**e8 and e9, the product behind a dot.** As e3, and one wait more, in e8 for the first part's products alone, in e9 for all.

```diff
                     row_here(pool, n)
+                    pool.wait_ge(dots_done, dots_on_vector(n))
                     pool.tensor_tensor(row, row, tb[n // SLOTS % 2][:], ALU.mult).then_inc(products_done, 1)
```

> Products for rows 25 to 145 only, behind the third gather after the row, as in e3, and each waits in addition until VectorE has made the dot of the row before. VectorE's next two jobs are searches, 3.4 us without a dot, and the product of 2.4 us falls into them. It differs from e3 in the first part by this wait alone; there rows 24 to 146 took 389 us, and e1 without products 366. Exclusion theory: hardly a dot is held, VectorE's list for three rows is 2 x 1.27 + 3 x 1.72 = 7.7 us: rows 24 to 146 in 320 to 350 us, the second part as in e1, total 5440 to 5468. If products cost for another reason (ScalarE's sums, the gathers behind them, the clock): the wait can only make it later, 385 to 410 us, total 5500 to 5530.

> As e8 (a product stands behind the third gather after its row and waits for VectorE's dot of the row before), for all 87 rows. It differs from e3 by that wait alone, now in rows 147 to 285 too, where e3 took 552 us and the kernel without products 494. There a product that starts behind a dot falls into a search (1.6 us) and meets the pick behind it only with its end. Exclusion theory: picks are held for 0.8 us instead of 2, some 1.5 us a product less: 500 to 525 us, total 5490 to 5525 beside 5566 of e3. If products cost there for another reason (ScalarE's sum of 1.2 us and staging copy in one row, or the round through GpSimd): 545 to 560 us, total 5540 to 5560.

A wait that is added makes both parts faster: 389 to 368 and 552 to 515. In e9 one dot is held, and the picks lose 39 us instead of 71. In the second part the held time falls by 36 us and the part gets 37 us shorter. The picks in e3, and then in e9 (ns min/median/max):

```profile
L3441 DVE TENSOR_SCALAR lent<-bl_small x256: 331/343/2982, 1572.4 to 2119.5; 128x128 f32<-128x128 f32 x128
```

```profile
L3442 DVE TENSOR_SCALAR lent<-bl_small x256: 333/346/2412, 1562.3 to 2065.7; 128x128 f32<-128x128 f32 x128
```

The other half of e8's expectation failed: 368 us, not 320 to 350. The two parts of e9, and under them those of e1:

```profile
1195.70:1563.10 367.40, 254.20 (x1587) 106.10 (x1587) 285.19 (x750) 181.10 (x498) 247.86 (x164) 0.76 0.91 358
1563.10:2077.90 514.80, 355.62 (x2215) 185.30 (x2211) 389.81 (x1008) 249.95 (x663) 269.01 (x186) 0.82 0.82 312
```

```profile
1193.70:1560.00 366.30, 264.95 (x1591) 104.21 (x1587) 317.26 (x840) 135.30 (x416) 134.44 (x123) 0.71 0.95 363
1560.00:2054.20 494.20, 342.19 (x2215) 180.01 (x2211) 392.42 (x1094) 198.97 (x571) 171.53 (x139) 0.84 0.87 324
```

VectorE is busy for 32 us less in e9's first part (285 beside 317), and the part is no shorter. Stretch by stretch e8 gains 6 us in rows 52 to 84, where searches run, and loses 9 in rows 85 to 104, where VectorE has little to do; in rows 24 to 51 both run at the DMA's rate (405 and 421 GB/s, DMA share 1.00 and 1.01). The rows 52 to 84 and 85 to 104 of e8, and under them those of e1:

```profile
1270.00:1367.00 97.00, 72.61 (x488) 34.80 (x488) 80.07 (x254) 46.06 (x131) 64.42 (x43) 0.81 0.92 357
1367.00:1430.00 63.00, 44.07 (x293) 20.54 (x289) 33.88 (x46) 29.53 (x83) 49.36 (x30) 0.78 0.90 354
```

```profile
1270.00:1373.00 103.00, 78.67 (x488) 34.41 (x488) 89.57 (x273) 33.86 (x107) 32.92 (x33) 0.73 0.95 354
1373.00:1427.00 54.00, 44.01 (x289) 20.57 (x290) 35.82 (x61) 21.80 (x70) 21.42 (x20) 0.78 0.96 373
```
※
• [Work to be completed]:
Report every line of the material above in which "pool" appears.

• [Result of the exercise]:
                     row_here(pool, n)
+                    pool.wait_ge(dots_done, dots_on_vector(n))
                     pool.tensor_tensor(row, row, tb[n // SLOTS % 2][:], ALU.mult).then_inc(products_done, 1)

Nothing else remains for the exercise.